- Raw data:
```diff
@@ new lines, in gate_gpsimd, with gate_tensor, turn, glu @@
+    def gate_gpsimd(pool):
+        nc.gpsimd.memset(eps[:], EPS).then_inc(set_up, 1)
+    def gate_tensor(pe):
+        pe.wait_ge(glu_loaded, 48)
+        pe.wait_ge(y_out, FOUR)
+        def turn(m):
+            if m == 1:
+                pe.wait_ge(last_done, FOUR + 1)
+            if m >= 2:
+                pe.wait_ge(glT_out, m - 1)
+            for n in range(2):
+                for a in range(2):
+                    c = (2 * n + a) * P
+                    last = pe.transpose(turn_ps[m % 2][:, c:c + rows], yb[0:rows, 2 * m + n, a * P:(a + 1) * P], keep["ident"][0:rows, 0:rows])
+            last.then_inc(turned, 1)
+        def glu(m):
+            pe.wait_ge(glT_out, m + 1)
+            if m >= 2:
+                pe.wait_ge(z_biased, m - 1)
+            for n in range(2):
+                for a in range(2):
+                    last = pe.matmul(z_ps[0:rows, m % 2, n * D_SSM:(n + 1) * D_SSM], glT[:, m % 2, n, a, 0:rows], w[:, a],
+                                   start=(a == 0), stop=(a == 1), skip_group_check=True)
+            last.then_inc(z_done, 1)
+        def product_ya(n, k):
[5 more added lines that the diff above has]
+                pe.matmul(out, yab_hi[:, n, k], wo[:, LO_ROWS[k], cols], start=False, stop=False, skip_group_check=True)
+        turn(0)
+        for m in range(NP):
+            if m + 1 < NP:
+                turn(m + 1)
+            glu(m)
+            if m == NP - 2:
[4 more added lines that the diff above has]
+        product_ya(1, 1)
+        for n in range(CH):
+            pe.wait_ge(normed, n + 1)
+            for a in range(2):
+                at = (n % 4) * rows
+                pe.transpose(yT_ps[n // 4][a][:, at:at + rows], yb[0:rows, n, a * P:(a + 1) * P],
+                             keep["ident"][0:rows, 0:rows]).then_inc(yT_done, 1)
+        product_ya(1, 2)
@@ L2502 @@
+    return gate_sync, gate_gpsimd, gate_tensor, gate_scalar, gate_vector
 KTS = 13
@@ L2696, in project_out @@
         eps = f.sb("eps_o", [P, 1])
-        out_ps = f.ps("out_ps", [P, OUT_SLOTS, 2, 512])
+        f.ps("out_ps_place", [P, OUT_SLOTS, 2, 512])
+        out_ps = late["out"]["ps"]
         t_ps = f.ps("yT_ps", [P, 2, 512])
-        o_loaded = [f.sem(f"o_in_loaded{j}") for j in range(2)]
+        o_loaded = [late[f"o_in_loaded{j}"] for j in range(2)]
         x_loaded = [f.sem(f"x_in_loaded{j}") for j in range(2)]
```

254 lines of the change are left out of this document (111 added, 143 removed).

- Task instructions:
Every line above should be retyped exactly as given.

- Response area:
```diff
@@ new lines, in gate_gpsimd, with gate_tensor, turn, glu @@
+    def gate_gpsimd(pool):
+        nc.gpsimd.memset(eps[:], EPS).then_inc(set_up, 1)
+    def gate_tensor(pe):
+        pe.wait_ge(glu_loaded, 48)
+        pe.wait_ge(y_out, FOUR)
+        def turn(m):
+            if m == 1:
+                pe.wait_ge(last_done, FOUR + 1)
+            if m >= 2:
+                pe.wait_ge(glT_out, m - 1)
+            for n in range(2):
+                for a in range(2):
+                    c = (2 * n + a) * P
+                    last = pe.transpose(turn_ps[m % 2][:, c:c + rows], yb[0:rows, 2 * m + n, a * P:(a + 1) * P], keep["ident"][0:rows, 0:rows])
+            last.then_inc(turned, 1)
+        def glu(m):
+            pe.wait_ge(glT_out, m + 1)
+            if m >= 2:
+                pe.wait_ge(z_biased, m - 1)
+            for n in range(2):
+                for a in range(2):
+                    last = pe.matmul(z_ps[0:rows, m % 2, n * D_SSM:(n + 1) * D_SSM], glT[:, m % 2, n, a, 0:rows], w[:, a],
+                                   start=(a == 0), stop=(a == 1), skip_group_check=True)
+            last.then_inc(z_done, 1)
+        def product_ya(n, k):
[5 more added lines that the diff above has]
+                pe.matmul(out, yab_hi[:, n, k], wo[:, LO_ROWS[k], cols], start=False, stop=False, skip_group_check=True)
+        turn(0)
+        for m in range(NP):
+            if m + 1 < NP:
+                turn(m + 1)
+            glu(m)
+            if m == NP - 2:
[4 more added lines that the diff above has]
+        product_ya(1, 1)
+        for n in range(CH):
+            pe.wait_ge(normed, n + 1)
+            for a in range(2):
+                at = (n % 4) * rows
+                pe.transpose(yT_ps[n // 4][a][:, at:at + rows], yb[0:rows, n, a * P:(a + 1) * P],
+                             keep["ident"][0:rows, 0:rows]).then_inc(yT_done, 1)
+        product_ya(1, 2)
@@ L2502 @@
+    return gate_sync, gate_gpsimd, gate_tensor, gate_scalar, gate_vector
 KTS = 13
@@ L2696, in project_out @@
         eps = f.sb("eps_o", [P, 1])
-        out_ps = f.ps("out_ps", [P, OUT_SLOTS, 2, 512])
+        f.ps("out_ps_place", [P, OUT_SLOTS, 2, 512])
+        out_ps = late["out"]["ps"]
         t_ps = f.ps("yT_ps", [P, 2, 512])
-        o_loaded = [f.sem(f"o_in_loaded{j}") for j in range(2)]
+        o_loaded = [late[f"o_in_loaded{j}"] for j in range(2)]
         x_loaded = [f.sem(f"x_in_loaded{j}") for j in range(2)]
```

254 lines of the change are left out of this document (111 added, 143 removed).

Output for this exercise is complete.